> **WHAT THIS TASK INVOLVES**
How many of the lines below include the word "becomes"? Only the number should be given.
===== RECORDS PROVIDED =====
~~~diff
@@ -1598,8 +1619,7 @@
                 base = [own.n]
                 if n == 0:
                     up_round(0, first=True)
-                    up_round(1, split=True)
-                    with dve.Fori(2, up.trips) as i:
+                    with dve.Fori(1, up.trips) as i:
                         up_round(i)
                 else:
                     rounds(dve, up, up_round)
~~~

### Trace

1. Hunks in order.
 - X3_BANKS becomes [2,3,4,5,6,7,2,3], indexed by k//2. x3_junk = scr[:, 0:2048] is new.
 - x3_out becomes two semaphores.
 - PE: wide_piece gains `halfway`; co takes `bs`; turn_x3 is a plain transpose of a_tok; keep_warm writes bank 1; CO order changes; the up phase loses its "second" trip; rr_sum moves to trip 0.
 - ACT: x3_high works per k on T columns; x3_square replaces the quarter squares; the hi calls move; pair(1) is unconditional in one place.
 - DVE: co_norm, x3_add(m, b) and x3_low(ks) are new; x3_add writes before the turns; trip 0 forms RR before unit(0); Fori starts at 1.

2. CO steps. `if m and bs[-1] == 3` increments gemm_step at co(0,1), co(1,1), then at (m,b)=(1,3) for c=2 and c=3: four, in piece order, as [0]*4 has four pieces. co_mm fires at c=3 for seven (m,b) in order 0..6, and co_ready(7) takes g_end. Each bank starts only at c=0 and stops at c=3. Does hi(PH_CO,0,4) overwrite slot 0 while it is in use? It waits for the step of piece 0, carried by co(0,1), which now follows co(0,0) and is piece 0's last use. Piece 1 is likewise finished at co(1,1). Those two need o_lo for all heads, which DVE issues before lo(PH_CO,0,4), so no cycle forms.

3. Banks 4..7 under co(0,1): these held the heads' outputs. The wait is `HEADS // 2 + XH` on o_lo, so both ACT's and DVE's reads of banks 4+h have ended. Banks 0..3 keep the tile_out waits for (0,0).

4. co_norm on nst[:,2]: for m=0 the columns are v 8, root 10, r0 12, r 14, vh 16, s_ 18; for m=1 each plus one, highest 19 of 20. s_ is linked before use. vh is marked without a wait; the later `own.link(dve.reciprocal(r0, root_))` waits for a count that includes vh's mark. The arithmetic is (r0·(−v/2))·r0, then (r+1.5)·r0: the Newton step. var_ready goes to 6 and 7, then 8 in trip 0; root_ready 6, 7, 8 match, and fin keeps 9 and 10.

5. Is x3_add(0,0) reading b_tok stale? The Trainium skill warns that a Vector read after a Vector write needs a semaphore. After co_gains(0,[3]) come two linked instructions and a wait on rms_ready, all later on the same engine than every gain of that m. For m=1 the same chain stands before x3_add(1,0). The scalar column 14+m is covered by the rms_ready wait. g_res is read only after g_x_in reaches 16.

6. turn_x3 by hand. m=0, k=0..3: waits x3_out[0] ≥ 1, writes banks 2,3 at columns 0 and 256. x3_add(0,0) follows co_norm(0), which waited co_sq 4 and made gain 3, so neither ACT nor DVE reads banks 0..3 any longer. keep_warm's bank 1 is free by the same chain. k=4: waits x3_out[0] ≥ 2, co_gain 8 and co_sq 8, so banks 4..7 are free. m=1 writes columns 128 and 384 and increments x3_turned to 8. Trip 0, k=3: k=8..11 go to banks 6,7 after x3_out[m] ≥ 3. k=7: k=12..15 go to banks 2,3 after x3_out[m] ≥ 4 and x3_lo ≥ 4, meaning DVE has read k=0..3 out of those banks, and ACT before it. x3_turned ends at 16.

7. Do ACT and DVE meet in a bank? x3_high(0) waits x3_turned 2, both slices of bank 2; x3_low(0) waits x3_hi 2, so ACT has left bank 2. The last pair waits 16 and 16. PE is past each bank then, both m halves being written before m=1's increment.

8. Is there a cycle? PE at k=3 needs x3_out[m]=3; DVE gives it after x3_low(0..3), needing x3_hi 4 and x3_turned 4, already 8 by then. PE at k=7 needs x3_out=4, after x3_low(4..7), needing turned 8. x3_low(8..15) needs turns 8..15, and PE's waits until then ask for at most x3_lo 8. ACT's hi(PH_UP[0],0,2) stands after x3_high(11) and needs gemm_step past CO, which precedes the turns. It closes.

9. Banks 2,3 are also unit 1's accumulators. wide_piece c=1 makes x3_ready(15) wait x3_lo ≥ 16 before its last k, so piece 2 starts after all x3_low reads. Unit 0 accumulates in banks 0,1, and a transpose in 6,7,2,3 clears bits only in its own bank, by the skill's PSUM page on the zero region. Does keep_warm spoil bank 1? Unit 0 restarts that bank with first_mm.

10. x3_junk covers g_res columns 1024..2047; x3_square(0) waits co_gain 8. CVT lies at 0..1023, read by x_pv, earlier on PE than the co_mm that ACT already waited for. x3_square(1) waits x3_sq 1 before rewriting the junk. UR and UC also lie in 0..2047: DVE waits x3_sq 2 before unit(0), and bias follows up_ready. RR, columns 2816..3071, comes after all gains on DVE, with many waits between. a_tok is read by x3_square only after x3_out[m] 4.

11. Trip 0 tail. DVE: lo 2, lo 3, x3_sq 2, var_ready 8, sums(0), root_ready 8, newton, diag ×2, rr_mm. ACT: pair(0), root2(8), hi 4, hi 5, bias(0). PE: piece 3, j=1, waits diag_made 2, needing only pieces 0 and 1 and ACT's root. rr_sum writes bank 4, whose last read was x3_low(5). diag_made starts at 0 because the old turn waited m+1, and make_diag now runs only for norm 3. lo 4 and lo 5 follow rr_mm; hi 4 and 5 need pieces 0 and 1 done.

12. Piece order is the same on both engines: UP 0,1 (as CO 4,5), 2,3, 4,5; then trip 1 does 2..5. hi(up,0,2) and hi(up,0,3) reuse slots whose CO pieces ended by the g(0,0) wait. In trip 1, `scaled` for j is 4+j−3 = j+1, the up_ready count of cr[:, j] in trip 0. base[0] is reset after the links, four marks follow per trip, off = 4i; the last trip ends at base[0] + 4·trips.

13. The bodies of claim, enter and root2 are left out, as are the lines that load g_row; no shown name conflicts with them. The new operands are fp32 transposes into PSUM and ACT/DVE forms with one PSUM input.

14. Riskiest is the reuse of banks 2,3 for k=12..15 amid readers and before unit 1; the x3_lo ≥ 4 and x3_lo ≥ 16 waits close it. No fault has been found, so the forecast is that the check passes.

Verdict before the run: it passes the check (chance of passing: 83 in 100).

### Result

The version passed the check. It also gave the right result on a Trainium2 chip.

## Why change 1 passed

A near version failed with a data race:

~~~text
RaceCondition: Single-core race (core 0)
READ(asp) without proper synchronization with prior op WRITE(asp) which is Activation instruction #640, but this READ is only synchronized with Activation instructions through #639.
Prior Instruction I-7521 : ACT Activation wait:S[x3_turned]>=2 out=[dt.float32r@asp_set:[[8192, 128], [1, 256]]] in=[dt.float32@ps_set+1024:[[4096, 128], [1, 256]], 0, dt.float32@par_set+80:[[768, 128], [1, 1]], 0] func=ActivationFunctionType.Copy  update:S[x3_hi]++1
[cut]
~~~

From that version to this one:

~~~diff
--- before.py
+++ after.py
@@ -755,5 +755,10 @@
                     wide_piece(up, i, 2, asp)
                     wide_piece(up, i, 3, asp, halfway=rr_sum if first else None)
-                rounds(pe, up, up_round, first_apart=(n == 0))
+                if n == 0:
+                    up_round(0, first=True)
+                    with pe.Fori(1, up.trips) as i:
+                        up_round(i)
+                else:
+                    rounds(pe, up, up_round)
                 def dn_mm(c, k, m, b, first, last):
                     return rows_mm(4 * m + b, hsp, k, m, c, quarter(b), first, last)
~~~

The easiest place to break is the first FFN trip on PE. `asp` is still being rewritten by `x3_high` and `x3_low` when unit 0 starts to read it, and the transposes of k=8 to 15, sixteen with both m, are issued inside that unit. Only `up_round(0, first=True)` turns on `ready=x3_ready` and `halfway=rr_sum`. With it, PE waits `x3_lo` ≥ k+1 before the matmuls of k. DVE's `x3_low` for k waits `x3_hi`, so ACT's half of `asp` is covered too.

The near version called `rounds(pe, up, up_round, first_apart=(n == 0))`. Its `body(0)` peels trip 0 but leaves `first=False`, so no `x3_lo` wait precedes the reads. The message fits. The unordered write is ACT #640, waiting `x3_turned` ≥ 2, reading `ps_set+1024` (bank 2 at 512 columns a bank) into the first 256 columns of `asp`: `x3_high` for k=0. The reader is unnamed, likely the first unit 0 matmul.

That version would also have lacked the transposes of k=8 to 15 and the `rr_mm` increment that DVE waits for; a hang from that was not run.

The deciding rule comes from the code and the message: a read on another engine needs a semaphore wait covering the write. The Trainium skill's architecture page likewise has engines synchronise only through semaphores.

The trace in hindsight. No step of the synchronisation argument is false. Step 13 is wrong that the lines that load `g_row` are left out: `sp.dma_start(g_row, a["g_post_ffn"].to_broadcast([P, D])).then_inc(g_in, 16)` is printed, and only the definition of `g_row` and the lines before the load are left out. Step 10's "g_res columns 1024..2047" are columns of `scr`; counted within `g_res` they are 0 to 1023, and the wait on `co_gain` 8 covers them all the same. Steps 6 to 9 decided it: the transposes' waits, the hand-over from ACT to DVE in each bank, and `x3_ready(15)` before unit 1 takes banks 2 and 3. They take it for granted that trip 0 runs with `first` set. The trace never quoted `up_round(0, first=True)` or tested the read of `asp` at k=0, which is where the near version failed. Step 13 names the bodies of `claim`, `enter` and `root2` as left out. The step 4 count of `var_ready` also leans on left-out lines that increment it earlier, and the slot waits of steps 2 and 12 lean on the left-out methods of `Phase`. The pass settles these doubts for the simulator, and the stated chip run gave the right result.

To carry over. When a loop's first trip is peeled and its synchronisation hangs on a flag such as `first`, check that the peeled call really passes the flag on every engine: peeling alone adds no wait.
=====
> **YOUR RESPONSE**
2